**Problem:**
Below are entries. Copy exactly the lines running from the line that holds "11. Placement. Pair" to the line that holds "14. The riskiest", with both ends included.

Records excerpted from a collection

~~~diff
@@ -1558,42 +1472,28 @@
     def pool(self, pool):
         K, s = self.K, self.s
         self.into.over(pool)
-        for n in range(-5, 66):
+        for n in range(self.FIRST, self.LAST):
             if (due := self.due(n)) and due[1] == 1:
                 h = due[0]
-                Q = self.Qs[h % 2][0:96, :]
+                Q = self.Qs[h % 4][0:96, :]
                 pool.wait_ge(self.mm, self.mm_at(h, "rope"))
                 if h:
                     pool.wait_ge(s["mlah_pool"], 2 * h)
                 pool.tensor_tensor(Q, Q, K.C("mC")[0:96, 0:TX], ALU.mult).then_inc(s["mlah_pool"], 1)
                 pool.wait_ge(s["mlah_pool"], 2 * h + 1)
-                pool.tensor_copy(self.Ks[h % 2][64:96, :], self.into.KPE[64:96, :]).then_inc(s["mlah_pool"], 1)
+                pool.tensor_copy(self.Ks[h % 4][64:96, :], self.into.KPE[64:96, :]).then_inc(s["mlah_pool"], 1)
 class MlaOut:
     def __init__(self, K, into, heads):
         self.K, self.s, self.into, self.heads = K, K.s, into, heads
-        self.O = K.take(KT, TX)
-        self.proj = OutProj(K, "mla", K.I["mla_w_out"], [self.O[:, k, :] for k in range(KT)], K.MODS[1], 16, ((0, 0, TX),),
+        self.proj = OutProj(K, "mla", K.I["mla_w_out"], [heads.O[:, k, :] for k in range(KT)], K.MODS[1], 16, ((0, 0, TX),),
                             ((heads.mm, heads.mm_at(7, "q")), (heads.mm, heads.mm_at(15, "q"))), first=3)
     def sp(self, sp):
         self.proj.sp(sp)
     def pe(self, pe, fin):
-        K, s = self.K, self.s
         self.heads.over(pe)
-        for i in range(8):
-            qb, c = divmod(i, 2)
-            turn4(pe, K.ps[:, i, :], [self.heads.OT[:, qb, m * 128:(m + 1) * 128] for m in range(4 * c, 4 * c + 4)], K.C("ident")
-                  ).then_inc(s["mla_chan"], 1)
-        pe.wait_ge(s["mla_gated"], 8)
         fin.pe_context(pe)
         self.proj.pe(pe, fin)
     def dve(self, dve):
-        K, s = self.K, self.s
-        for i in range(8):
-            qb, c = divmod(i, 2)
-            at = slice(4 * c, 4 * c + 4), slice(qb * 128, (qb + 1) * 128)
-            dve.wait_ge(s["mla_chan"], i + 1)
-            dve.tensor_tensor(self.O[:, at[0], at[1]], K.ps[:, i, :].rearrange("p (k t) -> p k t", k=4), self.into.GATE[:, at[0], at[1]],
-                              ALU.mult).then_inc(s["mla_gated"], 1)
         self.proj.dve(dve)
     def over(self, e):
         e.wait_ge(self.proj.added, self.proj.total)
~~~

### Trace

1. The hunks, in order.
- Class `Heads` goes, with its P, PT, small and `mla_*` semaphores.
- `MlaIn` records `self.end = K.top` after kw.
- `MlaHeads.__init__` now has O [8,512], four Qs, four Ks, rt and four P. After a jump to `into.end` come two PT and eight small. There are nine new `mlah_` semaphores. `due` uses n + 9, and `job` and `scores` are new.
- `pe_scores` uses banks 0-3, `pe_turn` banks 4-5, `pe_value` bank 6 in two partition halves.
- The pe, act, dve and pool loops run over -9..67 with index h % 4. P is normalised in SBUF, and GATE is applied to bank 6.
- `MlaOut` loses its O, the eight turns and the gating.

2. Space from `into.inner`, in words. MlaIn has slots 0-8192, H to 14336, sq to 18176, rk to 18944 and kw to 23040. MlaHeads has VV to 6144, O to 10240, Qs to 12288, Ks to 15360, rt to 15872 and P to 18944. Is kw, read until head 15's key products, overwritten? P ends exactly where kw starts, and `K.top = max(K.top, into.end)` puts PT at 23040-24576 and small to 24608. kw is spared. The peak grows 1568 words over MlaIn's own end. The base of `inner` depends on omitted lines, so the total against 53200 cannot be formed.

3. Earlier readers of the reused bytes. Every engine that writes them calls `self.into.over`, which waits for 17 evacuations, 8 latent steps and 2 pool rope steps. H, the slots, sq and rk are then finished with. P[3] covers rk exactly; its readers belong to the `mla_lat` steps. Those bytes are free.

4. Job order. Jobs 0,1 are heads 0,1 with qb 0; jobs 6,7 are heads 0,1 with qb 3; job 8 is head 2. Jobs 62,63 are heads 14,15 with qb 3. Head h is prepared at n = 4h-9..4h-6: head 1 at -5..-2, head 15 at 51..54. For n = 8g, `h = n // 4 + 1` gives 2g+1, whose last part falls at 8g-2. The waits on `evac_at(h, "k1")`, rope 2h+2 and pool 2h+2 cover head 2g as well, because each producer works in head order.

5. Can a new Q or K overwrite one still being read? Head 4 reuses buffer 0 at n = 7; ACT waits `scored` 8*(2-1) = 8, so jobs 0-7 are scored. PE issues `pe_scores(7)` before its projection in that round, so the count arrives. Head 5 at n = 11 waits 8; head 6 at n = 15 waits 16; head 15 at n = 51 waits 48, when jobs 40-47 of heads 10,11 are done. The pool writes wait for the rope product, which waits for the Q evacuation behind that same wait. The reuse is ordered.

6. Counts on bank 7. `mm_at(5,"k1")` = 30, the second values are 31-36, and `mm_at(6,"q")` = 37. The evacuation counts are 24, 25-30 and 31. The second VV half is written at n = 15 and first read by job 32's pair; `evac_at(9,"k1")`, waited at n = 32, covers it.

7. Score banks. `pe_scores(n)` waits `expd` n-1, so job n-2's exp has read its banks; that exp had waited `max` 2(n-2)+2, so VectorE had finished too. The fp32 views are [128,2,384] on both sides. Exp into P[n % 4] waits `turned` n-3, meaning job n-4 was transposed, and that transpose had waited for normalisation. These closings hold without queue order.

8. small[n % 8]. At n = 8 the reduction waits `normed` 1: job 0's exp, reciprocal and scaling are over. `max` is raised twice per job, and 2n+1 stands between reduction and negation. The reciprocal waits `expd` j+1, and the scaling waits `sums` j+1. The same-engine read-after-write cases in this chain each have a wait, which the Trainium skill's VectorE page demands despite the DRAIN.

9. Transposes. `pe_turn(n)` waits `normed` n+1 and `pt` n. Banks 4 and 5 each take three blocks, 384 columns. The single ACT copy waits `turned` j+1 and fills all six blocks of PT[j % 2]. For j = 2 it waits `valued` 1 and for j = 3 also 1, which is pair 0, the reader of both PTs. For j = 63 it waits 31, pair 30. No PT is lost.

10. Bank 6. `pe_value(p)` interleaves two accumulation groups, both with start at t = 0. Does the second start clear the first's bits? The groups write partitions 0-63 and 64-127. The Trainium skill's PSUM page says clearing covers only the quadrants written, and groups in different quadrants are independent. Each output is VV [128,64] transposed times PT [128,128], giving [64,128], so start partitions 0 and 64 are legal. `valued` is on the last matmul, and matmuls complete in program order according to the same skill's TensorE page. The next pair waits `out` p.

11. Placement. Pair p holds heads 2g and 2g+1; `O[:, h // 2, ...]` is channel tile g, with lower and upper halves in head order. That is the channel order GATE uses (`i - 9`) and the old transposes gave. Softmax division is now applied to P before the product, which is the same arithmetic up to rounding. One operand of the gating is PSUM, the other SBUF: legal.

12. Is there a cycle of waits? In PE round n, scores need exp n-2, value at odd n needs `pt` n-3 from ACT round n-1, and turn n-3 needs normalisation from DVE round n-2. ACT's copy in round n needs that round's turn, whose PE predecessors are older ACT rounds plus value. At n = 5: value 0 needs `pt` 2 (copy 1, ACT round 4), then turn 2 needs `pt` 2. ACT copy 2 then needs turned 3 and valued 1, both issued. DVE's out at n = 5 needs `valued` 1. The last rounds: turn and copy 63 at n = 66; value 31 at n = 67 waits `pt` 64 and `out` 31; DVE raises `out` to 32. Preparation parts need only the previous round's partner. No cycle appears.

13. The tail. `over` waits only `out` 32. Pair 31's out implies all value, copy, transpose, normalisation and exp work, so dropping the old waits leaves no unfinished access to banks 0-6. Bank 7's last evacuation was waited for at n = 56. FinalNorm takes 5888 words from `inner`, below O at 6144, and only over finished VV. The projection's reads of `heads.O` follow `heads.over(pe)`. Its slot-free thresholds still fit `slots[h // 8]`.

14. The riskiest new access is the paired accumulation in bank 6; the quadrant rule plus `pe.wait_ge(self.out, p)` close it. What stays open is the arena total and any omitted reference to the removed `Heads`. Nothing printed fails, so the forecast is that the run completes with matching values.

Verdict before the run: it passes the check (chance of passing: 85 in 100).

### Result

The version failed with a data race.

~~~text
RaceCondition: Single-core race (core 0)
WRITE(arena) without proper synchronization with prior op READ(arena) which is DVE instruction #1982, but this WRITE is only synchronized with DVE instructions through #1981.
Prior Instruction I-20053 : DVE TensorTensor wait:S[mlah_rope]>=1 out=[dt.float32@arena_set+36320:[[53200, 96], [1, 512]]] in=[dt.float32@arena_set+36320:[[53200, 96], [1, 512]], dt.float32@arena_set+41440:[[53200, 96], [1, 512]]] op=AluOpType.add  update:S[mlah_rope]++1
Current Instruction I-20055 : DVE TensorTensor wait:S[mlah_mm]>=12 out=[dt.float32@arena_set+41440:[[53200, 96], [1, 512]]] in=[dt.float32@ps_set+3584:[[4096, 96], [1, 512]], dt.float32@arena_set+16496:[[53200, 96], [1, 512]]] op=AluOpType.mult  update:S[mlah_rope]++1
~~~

**Answer for this exercise:**
11. Placement. Pair p holds heads 2g and 2g+1; `O[:, h // 2, ...]` is channel tile g, with lower and upper halves in head order. That is the channel order GATE uses (`i - 9`) and the old transposes gave. Softmax division is now applied to P before the product, which is the same arithmetic up to rounding. One operand of the gating is PSUM, the other SBUF: legal.

12. Is there a cycle of waits? In PE round n, scores need exp n-2, value at odd n needs `pt` n-3 from ACT round n-1, and turn n-3 needs normalisation from DVE round n-2. ACT's copy in round n needs that round's turn, whose PE predecessors are older ACT rounds plus value. At n = 5: value 0 needs `pt` 2 (copy 1, ACT round 4), then turn 2 needs `pt` 2. ACT copy 2 then needs turned 3 and valued 1, both issued. DVE's out at n = 5 needs `valued` 1. The last rounds: turn and copy 63 at n = 66; value 31 at n = 67 waits `pt` 64 and `out` 31; DVE raises `out` to 32. Preparation parts need only the previous round's partner. No cycle appears.

13. The tail. `over` waits only `out` 32. Pair 31's out implies all value, copy, transpose, normalisation and exp work, so dropping the old waits leaves no unfinished access to banks 0-6. Bank 7's last evacuation was waited for at n = 56. FinalNorm takes 5888 words from `inner`, below O at 6144, and only over finished VV. The projection's reads of `heads.O` follow `heads.over(pe)`. Its slot-free thresholds still fit `slots[h // 8]`.

14. The riskiest new access is the paired accumulation in bank 6; the quadrant rule plus `pe.wait_ge(self.out, p)` close it. What stays open is the arena total and any omitted reference to the removed `Heads`. Nothing printed fails, so the forecast is that the run completes with matching values.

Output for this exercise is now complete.